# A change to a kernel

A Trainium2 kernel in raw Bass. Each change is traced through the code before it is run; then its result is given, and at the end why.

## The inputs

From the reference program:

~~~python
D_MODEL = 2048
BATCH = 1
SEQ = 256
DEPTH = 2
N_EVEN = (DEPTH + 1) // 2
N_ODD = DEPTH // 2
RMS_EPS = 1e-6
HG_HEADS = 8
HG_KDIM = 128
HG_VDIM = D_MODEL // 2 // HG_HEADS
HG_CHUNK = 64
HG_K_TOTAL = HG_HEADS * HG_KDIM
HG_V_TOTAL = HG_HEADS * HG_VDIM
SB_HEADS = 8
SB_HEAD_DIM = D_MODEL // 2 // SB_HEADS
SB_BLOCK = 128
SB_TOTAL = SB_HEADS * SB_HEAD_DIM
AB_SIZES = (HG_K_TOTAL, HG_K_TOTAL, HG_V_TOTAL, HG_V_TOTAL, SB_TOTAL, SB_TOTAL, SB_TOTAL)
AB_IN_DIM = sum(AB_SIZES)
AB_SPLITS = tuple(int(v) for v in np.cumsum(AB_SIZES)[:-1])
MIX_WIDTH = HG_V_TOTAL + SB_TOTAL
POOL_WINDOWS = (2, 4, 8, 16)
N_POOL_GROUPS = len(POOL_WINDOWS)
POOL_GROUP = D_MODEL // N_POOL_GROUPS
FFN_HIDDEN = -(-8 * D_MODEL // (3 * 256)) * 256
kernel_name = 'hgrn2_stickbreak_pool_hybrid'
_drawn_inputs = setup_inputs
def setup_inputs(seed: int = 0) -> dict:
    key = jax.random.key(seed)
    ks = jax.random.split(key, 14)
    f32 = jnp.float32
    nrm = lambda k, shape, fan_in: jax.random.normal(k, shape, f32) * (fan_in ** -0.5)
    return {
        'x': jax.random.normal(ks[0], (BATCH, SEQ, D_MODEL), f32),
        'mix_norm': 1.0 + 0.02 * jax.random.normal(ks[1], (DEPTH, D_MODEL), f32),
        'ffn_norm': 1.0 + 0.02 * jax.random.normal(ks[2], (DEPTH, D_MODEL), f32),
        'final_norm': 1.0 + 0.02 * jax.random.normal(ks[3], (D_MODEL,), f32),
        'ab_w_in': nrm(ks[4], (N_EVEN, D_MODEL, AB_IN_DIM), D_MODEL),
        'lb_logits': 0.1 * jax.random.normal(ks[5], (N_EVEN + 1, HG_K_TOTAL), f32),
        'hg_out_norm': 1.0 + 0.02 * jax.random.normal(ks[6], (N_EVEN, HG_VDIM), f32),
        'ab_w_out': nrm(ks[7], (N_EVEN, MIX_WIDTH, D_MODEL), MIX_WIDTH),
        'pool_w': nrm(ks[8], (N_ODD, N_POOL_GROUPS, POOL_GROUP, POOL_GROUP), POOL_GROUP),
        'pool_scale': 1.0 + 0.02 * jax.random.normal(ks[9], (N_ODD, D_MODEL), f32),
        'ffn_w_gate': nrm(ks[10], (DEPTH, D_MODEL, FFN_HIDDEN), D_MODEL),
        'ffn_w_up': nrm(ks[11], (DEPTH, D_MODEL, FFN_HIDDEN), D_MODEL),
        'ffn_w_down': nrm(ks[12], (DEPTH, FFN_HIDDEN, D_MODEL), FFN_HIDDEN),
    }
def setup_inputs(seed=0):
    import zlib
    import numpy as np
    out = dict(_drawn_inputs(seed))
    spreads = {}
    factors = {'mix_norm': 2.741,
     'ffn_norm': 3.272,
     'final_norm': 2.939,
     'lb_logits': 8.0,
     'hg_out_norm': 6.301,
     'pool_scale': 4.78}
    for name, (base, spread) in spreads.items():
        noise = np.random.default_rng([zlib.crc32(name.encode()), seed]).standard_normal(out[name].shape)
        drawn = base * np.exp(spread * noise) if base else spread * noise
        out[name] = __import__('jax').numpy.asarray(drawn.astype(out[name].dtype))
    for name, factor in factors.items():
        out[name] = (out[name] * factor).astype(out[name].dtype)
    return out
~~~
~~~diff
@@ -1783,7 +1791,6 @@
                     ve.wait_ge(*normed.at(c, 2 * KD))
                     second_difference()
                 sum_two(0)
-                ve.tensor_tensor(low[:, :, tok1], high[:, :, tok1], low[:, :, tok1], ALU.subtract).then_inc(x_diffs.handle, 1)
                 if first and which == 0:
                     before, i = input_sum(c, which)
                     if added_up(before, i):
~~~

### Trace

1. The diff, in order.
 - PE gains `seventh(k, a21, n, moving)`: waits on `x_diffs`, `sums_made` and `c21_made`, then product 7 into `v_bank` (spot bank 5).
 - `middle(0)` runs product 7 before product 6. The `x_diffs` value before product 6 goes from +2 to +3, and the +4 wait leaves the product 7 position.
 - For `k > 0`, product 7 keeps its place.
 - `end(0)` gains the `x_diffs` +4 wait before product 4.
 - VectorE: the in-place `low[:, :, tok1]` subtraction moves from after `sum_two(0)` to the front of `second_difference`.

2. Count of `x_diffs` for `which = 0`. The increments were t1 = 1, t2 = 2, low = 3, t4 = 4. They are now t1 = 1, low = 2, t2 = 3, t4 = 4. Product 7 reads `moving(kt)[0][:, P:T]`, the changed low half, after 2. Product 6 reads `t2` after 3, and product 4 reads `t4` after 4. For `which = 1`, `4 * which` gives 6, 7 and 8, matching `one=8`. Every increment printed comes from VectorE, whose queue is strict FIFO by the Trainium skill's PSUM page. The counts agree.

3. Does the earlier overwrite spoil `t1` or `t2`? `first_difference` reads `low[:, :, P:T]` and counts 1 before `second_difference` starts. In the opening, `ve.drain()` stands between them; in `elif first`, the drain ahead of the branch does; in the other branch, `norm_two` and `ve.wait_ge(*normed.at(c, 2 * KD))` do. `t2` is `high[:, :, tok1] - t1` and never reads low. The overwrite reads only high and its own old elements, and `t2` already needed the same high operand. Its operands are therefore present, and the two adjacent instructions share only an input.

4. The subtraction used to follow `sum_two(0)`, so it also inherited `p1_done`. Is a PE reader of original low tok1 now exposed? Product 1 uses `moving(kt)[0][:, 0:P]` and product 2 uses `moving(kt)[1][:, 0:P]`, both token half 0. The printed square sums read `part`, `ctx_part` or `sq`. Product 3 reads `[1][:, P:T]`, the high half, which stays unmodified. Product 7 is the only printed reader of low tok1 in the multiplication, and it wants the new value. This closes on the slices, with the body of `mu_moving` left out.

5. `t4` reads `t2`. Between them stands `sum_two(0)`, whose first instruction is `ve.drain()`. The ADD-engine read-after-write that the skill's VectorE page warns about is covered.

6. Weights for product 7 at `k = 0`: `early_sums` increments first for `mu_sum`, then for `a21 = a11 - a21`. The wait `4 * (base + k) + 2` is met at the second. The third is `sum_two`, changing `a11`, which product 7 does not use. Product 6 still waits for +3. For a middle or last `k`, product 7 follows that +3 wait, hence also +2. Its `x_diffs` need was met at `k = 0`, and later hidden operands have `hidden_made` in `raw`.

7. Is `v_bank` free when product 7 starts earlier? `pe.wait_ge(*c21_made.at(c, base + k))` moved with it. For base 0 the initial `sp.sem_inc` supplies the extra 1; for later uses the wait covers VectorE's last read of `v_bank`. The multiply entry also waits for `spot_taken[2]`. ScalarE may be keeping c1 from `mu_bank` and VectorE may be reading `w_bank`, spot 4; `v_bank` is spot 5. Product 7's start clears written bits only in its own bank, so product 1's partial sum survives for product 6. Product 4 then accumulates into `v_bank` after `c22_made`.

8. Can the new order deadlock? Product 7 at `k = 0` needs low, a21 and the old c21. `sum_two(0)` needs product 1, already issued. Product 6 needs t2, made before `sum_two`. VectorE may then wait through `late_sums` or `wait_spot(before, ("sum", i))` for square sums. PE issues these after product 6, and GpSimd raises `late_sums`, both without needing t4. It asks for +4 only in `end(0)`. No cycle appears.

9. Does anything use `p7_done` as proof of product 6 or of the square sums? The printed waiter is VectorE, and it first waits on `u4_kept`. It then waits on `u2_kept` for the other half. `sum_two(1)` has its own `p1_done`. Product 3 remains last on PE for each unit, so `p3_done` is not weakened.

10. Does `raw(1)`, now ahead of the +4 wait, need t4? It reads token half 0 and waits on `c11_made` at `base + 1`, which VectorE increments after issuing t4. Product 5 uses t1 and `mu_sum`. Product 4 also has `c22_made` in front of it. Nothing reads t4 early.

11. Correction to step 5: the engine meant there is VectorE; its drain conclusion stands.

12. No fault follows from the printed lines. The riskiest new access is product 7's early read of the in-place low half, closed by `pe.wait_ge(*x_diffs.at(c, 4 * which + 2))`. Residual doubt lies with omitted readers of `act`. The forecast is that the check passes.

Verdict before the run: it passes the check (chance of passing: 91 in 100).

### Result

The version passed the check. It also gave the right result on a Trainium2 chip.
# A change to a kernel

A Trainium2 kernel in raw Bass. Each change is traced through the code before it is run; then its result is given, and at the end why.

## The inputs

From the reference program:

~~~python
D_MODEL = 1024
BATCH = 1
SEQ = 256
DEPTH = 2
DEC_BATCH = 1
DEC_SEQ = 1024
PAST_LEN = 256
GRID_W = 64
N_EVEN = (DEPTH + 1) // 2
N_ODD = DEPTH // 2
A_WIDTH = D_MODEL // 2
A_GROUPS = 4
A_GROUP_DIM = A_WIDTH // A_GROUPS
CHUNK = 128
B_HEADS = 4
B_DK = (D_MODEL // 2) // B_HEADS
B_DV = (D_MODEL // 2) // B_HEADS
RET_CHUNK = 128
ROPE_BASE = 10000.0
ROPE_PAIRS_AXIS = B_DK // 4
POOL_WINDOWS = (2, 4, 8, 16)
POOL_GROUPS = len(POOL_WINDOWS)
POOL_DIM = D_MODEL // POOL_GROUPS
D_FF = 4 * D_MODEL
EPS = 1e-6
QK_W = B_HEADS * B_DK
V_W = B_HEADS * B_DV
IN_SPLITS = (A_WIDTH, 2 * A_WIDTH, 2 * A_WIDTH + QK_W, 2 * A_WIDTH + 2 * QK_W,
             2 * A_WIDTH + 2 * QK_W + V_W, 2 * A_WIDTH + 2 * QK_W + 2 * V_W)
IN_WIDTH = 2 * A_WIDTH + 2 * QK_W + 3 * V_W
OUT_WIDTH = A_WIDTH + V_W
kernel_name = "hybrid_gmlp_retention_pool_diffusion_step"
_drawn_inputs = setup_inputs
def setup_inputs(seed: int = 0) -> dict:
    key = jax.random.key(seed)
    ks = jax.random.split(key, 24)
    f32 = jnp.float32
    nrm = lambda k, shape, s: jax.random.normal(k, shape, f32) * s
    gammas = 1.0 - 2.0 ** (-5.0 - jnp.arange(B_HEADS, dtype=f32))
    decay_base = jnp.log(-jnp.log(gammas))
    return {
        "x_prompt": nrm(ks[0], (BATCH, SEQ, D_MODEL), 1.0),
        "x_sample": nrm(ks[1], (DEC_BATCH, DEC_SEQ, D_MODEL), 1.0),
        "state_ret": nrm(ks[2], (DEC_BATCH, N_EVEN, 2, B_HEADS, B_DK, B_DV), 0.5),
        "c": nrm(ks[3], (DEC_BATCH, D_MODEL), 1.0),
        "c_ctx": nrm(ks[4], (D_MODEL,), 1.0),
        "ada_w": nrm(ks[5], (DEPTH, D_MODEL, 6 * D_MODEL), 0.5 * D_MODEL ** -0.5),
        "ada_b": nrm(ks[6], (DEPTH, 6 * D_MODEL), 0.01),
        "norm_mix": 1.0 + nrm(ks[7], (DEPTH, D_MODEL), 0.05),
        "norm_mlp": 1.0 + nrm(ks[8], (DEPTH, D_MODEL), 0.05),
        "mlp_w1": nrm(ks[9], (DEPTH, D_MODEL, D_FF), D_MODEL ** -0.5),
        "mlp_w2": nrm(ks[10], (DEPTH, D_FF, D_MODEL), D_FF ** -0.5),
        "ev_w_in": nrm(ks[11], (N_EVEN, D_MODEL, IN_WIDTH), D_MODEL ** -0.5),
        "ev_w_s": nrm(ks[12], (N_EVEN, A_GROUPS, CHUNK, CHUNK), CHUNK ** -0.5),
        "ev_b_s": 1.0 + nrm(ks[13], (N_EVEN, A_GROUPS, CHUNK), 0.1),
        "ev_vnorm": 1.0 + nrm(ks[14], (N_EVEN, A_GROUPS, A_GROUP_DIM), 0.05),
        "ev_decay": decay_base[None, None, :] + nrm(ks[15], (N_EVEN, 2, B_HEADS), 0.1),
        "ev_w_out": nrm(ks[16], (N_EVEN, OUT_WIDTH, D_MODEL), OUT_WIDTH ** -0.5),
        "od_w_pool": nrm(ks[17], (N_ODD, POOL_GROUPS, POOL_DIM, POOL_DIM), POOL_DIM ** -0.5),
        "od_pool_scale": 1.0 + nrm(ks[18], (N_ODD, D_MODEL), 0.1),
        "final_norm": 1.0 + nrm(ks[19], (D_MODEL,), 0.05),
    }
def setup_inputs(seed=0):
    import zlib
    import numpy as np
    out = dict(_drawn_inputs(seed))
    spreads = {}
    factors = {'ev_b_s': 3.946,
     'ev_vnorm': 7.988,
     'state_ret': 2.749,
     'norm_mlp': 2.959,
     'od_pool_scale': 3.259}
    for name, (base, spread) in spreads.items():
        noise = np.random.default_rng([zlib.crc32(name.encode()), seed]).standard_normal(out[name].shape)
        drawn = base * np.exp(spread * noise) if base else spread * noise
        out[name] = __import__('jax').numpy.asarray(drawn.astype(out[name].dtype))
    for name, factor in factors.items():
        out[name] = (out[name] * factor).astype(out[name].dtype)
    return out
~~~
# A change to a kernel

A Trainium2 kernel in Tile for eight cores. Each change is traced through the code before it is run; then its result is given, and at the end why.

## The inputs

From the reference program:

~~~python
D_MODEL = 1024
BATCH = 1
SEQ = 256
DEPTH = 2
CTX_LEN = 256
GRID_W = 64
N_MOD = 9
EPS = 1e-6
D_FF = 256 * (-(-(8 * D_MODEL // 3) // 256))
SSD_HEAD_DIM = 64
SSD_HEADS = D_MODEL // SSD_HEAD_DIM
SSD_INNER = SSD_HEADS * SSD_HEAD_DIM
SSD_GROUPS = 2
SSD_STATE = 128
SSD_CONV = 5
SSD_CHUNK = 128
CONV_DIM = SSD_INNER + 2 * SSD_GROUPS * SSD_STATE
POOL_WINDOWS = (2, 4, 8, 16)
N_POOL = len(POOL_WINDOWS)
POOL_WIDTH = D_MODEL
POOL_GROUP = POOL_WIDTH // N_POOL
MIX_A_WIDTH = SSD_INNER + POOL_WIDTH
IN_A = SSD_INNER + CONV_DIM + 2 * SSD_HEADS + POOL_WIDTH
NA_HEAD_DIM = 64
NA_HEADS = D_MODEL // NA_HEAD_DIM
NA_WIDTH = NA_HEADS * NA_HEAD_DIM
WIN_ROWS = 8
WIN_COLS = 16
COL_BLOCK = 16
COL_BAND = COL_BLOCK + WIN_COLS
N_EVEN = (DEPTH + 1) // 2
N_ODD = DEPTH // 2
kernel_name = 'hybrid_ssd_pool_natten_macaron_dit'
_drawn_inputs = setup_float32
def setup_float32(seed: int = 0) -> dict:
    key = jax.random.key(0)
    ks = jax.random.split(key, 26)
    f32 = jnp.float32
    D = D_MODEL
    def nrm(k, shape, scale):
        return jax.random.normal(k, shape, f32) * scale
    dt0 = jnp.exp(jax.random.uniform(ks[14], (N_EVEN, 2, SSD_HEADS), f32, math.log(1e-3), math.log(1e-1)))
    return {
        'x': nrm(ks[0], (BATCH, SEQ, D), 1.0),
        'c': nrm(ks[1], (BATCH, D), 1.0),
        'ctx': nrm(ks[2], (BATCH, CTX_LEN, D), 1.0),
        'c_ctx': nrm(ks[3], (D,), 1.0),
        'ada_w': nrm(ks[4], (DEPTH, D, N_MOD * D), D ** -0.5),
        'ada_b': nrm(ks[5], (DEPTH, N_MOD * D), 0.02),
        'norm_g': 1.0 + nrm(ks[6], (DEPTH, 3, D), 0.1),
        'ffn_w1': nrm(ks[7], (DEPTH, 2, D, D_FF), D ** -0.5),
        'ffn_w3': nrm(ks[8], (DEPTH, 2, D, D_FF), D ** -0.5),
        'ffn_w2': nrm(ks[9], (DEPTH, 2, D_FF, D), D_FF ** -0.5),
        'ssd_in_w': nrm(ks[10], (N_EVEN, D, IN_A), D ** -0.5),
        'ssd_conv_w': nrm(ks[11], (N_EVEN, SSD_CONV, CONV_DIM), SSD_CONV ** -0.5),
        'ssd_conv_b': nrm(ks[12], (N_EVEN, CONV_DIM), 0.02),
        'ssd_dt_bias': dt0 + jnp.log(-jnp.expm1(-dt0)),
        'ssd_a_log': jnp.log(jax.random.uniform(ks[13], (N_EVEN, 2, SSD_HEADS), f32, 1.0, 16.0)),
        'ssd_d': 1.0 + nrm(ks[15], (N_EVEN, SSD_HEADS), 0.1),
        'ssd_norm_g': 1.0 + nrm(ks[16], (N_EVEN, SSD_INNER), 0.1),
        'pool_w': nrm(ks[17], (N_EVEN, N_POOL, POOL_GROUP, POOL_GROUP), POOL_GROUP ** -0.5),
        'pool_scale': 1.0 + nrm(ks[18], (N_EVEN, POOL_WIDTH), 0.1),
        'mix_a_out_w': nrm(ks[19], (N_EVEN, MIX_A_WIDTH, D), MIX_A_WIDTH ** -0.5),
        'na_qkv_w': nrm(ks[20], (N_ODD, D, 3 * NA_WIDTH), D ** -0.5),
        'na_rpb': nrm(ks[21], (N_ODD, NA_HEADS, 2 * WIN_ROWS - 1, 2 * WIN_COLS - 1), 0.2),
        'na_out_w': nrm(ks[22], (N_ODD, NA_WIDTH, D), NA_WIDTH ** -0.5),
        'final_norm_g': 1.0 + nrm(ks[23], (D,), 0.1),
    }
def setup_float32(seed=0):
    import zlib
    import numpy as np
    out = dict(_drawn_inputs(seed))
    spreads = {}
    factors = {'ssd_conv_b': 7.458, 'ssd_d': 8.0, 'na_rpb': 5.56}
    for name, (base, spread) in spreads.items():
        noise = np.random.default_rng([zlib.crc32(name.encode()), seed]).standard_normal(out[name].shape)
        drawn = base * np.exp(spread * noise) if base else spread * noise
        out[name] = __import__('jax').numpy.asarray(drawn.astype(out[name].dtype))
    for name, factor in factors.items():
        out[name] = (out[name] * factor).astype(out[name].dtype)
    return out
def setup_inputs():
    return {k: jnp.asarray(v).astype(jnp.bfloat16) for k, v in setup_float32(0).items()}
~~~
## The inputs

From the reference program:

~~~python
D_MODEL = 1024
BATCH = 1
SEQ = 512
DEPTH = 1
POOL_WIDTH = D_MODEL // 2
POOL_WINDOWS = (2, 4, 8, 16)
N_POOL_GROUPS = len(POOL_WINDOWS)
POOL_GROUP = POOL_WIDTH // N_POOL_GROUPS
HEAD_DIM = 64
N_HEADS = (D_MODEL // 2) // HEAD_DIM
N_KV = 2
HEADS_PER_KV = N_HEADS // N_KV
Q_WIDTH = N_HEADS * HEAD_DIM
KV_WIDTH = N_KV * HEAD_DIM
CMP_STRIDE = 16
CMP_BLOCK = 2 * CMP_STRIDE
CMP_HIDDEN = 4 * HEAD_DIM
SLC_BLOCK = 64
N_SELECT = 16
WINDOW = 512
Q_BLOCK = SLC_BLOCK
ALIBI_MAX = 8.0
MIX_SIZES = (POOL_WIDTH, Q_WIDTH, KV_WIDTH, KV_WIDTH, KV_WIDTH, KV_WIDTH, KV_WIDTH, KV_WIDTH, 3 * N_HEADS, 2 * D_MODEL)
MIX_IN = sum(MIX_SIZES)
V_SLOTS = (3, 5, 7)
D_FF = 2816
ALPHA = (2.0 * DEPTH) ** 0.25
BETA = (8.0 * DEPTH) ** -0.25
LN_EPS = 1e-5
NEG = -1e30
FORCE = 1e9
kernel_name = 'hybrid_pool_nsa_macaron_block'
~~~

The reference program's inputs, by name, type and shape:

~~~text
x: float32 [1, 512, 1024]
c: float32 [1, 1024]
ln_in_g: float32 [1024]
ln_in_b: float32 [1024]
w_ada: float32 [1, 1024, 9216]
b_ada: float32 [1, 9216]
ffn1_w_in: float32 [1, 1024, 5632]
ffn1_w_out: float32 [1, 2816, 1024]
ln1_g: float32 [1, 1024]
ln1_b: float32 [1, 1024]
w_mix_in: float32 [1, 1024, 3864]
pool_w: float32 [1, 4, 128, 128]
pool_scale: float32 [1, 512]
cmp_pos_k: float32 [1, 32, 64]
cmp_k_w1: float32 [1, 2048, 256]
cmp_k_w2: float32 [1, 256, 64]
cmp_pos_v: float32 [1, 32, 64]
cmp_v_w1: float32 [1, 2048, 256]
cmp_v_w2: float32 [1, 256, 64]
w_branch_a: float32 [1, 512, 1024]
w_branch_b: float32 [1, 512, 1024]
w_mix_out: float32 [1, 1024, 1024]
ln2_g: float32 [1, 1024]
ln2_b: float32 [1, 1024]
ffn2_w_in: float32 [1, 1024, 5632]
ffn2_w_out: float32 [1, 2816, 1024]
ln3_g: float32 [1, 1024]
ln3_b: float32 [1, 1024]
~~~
######
Print exactly the lines above, between the one holding "4. The subtraction" and the one holding "8. Can the new", inclusive, and nothing besides.

4. The subtraction used to follow `sum_two(0)`, so it also inherited `p1_done`. Is a PE reader of original low tok1 now exposed? Product 1 uses `moving(kt)[0][:, 0:P]` and product 2 uses `moving(kt)[1][:, 0:P]`, both token half 0. The printed square sums read `part`, `ctx_part` or `sq`. Product 3 reads `[1][:, P:T]`, the high half, which stays unmodified. Product 7 is the only printed reader of low tok1 in the multiplication, and it wants the new value. This closes on the slices, with the body of `mu_moving` left out.

5. `t4` reads `t2`. Between them stands `sum_two(0)`, whose first instruction is `ve.drain()`. The ADD-engine read-after-write that the skill's VectorE page warns about is covered.

6. Weights for product 7 at `k = 0`: `early_sums` increments first for `mu_sum`, then for `a21 = a11 - a21`. The wait `4 * (base + k) + 2` is met at the second. The third is `sum_two`, changing `a11`, which product 7 does not use. Product 6 still waits for +3. For a middle or last `k`, product 7 follows that +3 wait, hence also +2. Its `x_diffs` need was met at `k = 0`, and later hidden operands have `hidden_made` in `raw`.

7. Is `v_bank` free when product 7 starts earlier? `pe.wait_ge(*c21_made.at(c, base + k))` moved with it. For base 0 the initial `sp.sem_inc` supplies the extra 1; for later uses the wait covers VectorE's last read of `v_bank`. The multiply entry also waits for `spot_taken[2]`. ScalarE may be keeping c1 from `mu_bank` and VectorE may be reading `w_bank`, spot 4; `v_bank` is spot 5. Product 7's start clears written bits only in its own bank, so product 1's partial sum survives for product 6. Product 4 then accumulates into `v_bank` after `c22_made`.

8. Can the new order deadlock? Product 7 at `k = 0` needs low, a21 and the old c21. `sum_two(0)` needs product 1, already issued. Product 6 needs t2, made before `sum_two`. VectorE may then wait through `late_sums` or `wait_spot(before, ("sum", i))` for square sums. PE issues these after product 6, and GpSimd raises `late_sums`, both without needing t4. It asks for +4 only in `end(0)`. No cycle appears.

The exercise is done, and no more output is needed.